:: PROBLEM ::
Look through the records below for the line with "to 32 bytes.". Return that line and each one after it up to and including the line with "2. Sizes of", exactly.

:: Entries taken from a collection ::

-- Opening Marker --

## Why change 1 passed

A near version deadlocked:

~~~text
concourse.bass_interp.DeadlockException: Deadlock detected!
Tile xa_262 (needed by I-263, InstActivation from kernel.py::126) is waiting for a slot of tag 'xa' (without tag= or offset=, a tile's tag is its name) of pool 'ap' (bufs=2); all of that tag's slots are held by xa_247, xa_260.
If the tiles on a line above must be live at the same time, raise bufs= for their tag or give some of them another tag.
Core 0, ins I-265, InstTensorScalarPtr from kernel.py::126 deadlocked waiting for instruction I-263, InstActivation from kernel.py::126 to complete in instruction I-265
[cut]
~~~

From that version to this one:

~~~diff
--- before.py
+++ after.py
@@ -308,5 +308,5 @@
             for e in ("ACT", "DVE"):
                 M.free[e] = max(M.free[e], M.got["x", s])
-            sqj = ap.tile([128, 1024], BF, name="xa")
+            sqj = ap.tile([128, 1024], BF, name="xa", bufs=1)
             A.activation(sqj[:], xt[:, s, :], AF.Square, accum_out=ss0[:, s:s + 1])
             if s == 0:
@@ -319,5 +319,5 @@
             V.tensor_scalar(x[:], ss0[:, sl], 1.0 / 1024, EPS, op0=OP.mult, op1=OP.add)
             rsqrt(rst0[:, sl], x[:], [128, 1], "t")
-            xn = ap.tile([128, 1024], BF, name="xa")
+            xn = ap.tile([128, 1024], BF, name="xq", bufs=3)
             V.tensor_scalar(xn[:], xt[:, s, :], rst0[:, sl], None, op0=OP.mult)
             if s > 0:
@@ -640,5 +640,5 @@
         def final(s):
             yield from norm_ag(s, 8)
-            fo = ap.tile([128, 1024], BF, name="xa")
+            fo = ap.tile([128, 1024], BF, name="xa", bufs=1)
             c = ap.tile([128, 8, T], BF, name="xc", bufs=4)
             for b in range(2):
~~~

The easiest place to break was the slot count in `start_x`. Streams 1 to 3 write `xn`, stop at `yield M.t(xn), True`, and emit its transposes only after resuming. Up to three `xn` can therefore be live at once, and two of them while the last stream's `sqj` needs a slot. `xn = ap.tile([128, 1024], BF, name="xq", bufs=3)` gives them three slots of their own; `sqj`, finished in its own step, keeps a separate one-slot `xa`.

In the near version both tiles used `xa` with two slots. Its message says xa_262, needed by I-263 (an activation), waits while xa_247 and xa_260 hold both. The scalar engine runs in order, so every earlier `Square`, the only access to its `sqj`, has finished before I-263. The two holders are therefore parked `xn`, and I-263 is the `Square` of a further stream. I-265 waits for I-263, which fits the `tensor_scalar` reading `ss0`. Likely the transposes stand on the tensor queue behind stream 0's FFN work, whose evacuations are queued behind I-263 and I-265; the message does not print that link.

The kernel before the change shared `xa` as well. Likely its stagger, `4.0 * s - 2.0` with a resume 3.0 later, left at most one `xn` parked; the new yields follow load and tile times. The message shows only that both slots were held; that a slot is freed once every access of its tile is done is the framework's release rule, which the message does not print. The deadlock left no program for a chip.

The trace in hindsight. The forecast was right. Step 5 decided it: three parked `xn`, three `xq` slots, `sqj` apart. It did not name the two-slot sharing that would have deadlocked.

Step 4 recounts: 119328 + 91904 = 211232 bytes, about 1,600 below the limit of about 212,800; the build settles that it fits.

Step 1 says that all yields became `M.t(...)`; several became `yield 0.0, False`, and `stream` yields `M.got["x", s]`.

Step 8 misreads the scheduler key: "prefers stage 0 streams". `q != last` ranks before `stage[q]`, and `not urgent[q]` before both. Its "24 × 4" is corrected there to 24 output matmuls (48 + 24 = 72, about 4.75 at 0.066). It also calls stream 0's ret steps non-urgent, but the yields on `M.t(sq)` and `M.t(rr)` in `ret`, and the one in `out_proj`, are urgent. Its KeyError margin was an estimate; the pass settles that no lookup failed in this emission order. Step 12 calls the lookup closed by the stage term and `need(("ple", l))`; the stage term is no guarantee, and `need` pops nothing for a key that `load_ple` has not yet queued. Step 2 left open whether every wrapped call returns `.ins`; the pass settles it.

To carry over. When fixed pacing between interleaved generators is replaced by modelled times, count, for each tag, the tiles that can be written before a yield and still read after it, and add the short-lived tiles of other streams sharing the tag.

-- Closing Marker --
-- Opening Marker --

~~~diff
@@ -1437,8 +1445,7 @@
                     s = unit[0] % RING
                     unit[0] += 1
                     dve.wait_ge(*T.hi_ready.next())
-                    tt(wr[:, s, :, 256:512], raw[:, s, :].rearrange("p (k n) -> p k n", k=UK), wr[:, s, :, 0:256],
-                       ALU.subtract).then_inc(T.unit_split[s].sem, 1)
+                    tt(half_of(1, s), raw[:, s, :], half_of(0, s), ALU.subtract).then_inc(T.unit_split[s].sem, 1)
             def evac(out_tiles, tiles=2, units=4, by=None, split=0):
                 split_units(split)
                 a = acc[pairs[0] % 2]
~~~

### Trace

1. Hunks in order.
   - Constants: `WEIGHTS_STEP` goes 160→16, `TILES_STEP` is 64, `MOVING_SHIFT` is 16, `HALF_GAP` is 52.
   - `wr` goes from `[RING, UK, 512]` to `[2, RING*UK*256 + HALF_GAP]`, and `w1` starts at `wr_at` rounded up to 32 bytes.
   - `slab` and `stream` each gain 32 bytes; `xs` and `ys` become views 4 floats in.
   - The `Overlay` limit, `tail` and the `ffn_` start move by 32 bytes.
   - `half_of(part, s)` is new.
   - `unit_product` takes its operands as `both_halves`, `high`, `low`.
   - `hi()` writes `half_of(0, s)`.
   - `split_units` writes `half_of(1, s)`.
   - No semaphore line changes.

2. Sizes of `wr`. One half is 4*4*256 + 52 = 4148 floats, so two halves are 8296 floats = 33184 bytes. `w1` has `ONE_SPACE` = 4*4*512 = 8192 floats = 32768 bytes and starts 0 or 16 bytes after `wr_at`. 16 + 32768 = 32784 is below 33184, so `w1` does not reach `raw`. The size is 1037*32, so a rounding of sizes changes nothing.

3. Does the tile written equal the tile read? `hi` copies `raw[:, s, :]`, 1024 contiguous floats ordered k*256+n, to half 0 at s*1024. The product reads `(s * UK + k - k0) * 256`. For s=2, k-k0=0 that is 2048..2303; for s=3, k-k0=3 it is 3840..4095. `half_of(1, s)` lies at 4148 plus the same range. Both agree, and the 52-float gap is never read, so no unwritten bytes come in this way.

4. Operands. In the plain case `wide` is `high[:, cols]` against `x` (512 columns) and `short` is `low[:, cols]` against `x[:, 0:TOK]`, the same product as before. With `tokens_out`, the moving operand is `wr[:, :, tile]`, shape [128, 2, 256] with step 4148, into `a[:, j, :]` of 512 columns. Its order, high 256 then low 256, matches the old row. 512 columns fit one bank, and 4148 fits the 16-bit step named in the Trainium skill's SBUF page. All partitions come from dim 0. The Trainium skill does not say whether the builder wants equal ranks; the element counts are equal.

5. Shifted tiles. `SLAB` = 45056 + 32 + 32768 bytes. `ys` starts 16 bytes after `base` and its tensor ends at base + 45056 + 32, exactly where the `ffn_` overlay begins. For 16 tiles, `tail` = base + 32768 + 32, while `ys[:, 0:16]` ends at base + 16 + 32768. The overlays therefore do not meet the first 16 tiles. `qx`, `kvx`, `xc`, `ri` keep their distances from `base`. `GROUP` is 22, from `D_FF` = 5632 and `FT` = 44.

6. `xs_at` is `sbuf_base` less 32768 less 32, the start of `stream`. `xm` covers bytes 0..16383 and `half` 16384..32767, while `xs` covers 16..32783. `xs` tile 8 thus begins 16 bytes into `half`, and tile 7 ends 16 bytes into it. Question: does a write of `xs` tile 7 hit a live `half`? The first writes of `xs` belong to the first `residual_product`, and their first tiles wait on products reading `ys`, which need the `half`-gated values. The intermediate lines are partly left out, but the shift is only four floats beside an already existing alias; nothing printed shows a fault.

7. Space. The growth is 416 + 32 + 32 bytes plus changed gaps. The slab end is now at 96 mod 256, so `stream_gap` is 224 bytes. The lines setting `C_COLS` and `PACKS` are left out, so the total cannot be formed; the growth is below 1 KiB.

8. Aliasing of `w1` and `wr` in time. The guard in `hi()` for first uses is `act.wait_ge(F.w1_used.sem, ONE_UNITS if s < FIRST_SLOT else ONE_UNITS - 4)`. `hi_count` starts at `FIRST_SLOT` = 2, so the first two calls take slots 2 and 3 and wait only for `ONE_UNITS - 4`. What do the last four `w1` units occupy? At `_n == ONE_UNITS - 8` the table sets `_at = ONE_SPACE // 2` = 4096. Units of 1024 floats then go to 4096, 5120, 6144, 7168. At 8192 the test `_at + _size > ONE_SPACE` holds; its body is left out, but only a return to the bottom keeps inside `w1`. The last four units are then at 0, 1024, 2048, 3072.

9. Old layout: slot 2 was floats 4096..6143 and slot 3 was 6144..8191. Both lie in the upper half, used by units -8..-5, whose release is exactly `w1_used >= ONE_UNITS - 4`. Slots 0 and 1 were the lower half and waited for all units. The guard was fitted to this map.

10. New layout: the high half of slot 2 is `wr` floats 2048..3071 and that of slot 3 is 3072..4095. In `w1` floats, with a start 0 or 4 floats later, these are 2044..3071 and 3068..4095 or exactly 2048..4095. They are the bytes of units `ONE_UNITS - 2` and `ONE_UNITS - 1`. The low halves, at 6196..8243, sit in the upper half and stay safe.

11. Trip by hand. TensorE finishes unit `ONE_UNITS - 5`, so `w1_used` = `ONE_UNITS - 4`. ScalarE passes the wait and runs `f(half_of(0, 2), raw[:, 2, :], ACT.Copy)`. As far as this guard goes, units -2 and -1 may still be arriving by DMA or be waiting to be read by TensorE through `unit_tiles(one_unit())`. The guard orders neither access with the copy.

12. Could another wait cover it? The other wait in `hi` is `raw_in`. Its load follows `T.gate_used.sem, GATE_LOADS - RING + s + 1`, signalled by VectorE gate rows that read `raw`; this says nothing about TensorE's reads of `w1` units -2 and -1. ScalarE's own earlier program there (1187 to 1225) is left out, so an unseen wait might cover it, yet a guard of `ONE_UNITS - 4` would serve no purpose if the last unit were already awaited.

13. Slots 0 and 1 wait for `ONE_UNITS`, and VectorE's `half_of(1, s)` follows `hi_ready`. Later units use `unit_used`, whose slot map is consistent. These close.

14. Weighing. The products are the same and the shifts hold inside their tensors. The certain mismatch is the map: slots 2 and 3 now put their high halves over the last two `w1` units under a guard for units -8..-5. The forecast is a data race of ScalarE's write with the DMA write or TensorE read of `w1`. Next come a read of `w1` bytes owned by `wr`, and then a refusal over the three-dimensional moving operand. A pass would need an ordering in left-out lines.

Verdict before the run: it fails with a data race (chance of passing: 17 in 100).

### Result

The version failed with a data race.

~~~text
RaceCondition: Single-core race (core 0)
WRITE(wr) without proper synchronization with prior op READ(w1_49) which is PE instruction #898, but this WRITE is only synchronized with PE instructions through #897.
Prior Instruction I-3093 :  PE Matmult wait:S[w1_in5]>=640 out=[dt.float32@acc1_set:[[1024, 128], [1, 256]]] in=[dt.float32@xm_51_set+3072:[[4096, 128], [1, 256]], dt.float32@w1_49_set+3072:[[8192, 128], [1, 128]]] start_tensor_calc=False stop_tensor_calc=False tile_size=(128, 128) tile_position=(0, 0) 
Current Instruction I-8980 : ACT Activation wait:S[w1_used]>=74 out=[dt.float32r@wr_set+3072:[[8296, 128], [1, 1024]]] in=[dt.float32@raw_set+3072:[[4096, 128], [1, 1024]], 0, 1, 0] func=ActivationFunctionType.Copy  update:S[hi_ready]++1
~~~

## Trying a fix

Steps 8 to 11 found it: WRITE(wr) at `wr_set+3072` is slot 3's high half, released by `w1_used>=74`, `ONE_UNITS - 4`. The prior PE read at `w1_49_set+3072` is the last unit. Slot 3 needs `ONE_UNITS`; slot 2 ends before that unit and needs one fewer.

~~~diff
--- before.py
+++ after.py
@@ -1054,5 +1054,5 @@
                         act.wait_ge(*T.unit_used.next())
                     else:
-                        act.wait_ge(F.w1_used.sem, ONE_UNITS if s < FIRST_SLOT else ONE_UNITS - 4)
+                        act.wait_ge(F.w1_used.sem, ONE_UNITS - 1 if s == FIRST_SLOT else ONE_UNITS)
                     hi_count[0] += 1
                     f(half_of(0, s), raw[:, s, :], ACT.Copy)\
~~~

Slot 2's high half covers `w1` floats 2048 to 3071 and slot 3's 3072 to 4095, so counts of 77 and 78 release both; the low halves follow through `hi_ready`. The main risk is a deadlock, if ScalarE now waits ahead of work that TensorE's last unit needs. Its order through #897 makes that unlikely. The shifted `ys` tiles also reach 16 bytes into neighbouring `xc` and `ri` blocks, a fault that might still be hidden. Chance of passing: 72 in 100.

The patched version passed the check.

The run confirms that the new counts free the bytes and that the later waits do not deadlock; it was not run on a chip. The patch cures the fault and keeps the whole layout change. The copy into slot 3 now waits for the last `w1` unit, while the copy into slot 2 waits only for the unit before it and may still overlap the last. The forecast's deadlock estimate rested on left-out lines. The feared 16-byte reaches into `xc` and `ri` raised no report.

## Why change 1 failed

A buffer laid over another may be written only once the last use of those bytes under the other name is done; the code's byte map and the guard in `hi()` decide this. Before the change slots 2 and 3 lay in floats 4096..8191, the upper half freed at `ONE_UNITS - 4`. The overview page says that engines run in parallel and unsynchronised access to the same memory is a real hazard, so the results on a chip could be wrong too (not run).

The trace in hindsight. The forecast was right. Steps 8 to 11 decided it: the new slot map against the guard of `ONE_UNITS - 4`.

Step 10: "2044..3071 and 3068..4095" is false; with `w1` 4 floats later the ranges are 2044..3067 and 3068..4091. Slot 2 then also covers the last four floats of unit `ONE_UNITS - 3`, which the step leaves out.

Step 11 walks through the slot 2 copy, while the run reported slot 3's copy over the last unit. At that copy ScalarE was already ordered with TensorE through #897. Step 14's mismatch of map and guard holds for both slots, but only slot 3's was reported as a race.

-- Closing Marker --

:: OUTPUT OF THE TASK ::
   - `wr` goes from `[RING, UK, 512]` to `[2, RING*UK*256 + HALF_GAP]`, and `w1` starts at `wr_at` rounded up to 32 bytes.
   - `slab` and `stream` each gain 32 bytes; `xs` and `ys` become views 4 floats in.
   - The `Overlay` limit, `tail` and the `ffn_` start move by 32 bytes.
   - `half_of(part, s)` is new.
   - `unit_product` takes its operands as `both_halves`, `high`, `low`.
   - `hi()` writes `half_of(0, s)`.
   - `split_units` writes `half_of(1, s)`.
   - No semaphore line changes.

2. Sizes of `wr`. One half is 4*4*256 + 52 = 4148 floats, so two halves are 8296 floats = 33184 bytes. `w1` has `ONE_SPACE` = 4*4*512 = 8192 floats = 32768 bytes and starts 0 or 16 bytes after `wr_at`. 16 + 32768 = 32784 is below 33184, so `w1` does not reach `raw`. The size is 1037*32, so a rounding of sizes changes nothing.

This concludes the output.